Exercise objective |
In the data below, the answer is the run of lines from the line containing "The check is" through the line containing "is already past.", both included; print it exactly and nothing else.

(Data extracted from a collection)
· · · · ·
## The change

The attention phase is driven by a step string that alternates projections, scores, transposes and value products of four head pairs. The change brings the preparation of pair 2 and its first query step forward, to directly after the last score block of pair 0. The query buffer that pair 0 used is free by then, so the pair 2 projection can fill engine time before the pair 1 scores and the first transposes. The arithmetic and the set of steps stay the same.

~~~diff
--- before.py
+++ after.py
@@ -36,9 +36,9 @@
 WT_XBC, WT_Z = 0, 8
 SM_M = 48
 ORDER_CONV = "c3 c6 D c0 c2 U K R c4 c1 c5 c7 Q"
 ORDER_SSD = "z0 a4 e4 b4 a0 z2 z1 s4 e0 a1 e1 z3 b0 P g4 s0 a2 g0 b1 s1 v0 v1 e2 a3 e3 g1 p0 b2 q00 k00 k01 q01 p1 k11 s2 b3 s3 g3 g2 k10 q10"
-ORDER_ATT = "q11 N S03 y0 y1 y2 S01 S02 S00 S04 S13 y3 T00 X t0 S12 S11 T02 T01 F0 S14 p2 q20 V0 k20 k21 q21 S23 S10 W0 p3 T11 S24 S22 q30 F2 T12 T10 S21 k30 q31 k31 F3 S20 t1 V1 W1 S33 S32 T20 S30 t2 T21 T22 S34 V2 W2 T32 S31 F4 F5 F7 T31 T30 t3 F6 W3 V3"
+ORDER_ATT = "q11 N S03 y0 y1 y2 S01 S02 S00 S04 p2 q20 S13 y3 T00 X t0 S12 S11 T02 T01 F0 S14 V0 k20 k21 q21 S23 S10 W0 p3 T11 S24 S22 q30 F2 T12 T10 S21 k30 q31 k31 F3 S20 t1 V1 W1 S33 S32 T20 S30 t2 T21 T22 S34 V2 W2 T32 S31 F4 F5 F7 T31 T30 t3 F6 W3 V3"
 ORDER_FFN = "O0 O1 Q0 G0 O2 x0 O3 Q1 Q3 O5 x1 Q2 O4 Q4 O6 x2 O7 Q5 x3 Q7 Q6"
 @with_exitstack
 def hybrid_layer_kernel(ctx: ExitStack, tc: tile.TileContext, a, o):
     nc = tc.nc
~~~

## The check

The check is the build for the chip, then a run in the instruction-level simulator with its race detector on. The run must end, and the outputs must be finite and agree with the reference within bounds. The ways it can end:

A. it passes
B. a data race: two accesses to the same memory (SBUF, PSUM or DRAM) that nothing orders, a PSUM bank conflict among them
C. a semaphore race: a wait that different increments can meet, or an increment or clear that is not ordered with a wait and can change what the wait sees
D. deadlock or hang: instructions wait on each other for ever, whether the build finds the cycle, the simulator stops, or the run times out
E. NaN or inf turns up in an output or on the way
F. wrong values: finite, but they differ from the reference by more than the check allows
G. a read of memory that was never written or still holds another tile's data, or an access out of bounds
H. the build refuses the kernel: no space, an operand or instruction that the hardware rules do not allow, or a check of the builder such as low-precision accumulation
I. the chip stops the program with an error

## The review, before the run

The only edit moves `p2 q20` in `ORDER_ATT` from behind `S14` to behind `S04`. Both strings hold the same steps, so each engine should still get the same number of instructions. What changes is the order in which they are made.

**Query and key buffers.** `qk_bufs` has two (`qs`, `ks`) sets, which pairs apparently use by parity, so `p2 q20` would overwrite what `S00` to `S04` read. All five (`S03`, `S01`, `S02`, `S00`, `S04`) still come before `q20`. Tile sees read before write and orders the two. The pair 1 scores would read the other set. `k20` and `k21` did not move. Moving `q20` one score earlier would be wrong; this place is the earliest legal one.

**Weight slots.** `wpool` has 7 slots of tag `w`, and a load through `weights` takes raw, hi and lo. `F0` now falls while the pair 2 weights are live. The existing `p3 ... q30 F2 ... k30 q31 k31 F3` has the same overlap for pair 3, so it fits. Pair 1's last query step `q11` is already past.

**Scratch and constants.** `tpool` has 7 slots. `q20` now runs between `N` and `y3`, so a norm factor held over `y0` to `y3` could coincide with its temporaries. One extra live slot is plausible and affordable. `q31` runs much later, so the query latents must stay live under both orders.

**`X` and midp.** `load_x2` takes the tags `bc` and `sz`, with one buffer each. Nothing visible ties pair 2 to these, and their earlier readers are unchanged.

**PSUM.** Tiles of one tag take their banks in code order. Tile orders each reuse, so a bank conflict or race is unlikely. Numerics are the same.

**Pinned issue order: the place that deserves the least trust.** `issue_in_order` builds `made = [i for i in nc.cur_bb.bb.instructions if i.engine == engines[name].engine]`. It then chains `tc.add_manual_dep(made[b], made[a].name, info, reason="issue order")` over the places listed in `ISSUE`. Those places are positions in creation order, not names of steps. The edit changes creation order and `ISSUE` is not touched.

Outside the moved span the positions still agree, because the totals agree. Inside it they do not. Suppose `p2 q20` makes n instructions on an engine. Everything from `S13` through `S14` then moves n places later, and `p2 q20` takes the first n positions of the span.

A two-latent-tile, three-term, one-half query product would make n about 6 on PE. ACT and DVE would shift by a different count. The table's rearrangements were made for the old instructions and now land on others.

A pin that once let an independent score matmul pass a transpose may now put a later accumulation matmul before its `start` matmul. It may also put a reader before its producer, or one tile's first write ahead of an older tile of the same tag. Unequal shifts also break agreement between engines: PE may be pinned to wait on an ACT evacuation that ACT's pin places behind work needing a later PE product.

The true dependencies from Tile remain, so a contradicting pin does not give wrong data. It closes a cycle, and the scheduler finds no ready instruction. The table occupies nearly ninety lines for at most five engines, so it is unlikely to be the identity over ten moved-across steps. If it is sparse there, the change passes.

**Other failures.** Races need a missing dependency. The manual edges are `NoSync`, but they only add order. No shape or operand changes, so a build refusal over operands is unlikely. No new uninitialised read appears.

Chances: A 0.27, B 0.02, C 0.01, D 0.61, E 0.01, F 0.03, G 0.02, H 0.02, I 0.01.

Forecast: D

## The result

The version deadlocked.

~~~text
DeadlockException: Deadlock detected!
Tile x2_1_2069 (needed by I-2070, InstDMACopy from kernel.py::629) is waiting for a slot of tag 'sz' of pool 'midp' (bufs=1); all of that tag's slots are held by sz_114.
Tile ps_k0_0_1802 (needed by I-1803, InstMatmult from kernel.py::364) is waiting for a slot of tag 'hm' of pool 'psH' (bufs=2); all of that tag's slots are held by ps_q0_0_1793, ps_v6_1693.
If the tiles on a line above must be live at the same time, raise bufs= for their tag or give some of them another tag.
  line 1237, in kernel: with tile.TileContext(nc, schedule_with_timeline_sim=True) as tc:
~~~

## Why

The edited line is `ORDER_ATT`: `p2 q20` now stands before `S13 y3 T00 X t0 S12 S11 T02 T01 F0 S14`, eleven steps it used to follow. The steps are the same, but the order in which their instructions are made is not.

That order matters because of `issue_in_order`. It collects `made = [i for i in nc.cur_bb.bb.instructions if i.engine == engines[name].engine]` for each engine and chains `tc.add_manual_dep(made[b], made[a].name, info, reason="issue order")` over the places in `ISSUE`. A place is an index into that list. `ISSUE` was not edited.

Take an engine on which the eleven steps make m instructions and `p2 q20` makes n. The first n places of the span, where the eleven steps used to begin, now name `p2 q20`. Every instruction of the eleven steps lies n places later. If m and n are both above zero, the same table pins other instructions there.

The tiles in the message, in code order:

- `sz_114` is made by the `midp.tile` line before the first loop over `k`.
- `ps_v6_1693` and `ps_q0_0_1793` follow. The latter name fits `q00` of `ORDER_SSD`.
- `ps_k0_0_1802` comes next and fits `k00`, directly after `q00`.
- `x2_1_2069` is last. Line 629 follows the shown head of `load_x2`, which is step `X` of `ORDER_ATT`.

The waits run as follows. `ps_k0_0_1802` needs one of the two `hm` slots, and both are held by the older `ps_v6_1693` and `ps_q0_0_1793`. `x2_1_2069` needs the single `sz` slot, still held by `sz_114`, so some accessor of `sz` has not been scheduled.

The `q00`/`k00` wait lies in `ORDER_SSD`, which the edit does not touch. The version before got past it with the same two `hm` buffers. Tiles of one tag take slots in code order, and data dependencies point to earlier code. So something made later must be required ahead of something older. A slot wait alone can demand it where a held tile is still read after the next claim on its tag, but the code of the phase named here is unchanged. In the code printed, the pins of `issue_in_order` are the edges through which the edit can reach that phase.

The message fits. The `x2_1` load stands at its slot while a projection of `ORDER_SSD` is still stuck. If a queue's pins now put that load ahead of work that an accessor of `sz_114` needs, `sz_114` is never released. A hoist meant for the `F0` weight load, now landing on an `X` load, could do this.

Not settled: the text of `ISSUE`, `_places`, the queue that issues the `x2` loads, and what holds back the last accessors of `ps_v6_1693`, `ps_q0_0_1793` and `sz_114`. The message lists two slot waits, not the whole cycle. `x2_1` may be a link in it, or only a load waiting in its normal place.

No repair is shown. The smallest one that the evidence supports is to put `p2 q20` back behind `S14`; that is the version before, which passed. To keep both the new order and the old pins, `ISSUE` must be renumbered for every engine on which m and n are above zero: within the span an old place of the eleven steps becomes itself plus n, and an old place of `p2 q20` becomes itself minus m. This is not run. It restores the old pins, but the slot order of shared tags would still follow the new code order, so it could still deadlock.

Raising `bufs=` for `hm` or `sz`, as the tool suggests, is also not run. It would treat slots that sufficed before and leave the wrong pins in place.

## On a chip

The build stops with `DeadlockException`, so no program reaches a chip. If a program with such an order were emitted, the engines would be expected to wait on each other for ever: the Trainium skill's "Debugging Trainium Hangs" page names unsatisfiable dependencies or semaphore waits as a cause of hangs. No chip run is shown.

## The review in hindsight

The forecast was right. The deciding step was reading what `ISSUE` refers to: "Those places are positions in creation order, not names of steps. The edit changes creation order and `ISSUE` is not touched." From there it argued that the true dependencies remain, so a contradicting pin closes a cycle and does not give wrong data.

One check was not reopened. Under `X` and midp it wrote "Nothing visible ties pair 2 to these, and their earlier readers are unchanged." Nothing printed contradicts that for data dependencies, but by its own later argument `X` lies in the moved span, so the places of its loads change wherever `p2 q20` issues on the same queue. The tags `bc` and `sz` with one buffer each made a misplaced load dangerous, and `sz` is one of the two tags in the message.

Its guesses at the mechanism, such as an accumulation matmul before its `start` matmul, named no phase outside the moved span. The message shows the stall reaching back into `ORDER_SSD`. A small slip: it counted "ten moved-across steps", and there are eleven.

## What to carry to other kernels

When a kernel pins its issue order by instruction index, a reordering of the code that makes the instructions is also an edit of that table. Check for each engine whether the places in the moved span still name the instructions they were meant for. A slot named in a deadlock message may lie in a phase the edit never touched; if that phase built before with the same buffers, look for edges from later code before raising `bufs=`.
· · · · ·
Expected output |
The check is the build for the chip, then a run in the instruction-level simulator with its race detector on. The run must end, and the outputs must be finite and agree with the reference within bounds. The ways it can end:

A. it passes
B. a data race: two accesses to the same memory (SBUF, PSUM or DRAM) that nothing orders, a PSUM bank conflict among them
C. a semaphore race: a wait that different increments can meet, or an increment or clear that is not ordered with a wait and can change what the wait sees
D. deadlock or hang: instructions wait on each other for ever, whether the build finds the cycle, the simulator stops, or the run times out
E. NaN or inf turns up in an output or on the way
F. wrong values: finite, but they differ from the reference by more than the check allows
G. a read of memory that was never written or still holds another tile's data, or an access out of bounds
H. the build refuses the kernel: no space, an operand or instruction that the hardware rules do not allow, or a check of the builder such as low-precision accumulation
I. the chip stops the program with an error

## The review, before the run

The only edit moves `p2 q20` in `ORDER_ATT` from behind `S14` to behind `S04`. Both strings hold the same steps, so each engine should still get the same number of instructions. What changes is the order in which they are made.

**Query and key buffers.** `qk_bufs` has two (`qs`, `ks`) sets, which pairs apparently use by parity, so `p2 q20` would overwrite what `S00` to `S04` read. All five (`S03`, `S01`, `S02`, `S00`, `S04`) still come before `q20`. Tile sees read before write and orders the two. The pair 1 scores would read the other set. `k20` and `k21` did not move. Moving `q20` one score earlier would be wrong; this place is the earliest legal one.

**Weight slots.** `wpool` has 7 slots of tag `w`, and a load through `weights` takes raw, hi and lo. `F0` now falls while the pair 2 weights are live. The existing `p3 ... q30 F2 ... k30 q31 k31 F3` has the same overlap for pair 3, so it fits. Pair 1's last query step `q11` is already past.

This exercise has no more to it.